Task goal:
From the data underneath, reproduce exactly the stretch that begins at the line with "DEEPNORM_BETA = (8 * DEPTH) ** -0.25" and ends after the line with "def setup_inputs(seed: int".
• • •
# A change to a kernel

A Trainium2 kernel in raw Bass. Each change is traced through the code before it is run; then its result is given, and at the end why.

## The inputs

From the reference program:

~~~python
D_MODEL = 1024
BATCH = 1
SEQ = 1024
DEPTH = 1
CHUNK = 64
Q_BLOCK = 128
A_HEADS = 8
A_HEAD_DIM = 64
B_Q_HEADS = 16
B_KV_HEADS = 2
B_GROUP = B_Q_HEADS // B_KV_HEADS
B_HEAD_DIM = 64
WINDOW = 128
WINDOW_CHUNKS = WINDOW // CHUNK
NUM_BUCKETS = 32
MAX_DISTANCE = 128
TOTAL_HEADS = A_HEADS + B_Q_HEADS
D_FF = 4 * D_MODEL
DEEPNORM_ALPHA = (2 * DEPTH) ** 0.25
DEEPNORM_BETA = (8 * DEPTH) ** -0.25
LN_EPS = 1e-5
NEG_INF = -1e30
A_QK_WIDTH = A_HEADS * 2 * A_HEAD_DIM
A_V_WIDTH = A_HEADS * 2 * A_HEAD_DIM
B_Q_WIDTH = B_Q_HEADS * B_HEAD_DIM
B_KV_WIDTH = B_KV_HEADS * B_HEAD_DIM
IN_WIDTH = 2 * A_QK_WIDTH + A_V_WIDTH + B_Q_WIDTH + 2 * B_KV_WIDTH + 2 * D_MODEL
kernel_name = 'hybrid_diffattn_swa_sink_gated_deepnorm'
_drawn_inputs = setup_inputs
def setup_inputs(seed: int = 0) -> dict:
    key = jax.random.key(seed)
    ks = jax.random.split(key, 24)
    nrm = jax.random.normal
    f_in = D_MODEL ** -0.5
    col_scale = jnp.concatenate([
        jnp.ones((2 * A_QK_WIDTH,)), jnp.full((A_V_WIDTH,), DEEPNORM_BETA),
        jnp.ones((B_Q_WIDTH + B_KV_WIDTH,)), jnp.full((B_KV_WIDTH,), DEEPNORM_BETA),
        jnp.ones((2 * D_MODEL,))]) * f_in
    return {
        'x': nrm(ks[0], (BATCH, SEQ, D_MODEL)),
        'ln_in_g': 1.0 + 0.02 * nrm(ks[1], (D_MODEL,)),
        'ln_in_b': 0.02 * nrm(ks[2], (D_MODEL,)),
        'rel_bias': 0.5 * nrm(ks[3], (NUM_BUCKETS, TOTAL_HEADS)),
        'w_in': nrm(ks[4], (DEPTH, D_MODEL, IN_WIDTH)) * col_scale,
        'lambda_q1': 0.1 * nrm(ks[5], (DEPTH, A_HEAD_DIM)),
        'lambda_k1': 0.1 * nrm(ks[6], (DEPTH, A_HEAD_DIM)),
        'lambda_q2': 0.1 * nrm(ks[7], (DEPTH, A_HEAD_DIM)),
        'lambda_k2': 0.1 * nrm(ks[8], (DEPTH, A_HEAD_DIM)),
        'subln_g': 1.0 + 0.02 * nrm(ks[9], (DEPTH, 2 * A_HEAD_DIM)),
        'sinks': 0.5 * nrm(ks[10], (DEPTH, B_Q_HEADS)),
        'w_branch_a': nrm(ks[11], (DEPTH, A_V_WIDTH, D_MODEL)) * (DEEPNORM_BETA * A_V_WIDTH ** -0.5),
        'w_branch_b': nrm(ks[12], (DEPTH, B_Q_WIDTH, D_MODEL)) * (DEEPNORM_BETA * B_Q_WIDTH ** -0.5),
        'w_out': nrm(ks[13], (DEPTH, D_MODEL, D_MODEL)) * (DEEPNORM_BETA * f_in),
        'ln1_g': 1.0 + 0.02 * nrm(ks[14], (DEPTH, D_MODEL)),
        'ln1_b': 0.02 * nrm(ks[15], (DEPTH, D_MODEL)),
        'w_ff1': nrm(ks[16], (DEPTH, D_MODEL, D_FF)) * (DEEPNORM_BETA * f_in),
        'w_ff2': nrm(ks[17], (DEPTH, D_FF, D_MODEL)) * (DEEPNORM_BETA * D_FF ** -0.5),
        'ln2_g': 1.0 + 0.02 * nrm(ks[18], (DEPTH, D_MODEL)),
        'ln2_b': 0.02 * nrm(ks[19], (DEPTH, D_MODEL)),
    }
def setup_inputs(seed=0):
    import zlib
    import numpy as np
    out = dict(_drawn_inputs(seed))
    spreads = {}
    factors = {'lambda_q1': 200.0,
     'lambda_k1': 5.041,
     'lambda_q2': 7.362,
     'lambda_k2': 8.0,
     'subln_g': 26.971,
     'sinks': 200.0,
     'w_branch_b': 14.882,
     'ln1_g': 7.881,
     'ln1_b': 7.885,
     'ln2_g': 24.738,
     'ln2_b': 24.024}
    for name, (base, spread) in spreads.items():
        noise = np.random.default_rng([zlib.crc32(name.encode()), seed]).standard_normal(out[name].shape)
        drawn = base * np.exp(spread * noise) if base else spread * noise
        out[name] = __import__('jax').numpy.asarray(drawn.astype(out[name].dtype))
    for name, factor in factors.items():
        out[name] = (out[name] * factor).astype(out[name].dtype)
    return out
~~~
• • •
Written solution:
DEEPNORM_BETA = (8 * DEPTH) ** -0.25
LN_EPS = 1e-5
NEG_INF = -1e30
A_QK_WIDTH = A_HEADS * 2 * A_HEAD_DIM
A_V_WIDTH = A_HEADS * 2 * A_HEAD_DIM
B_Q_WIDTH = B_Q_HEADS * B_HEAD_DIM
B_KV_WIDTH = B_KV_HEADS * B_HEAD_DIM
IN_WIDTH = 2 * A_QK_WIDTH + A_V_WIDTH + B_Q_WIDTH + 2 * B_KV_WIDTH + 2 * D_MODEL
kernel_name = 'hybrid_diffattn_swa_sink_gated_deepnorm'
_drawn_inputs = setup_inputs
def setup_inputs(seed: int = 0) -> dict:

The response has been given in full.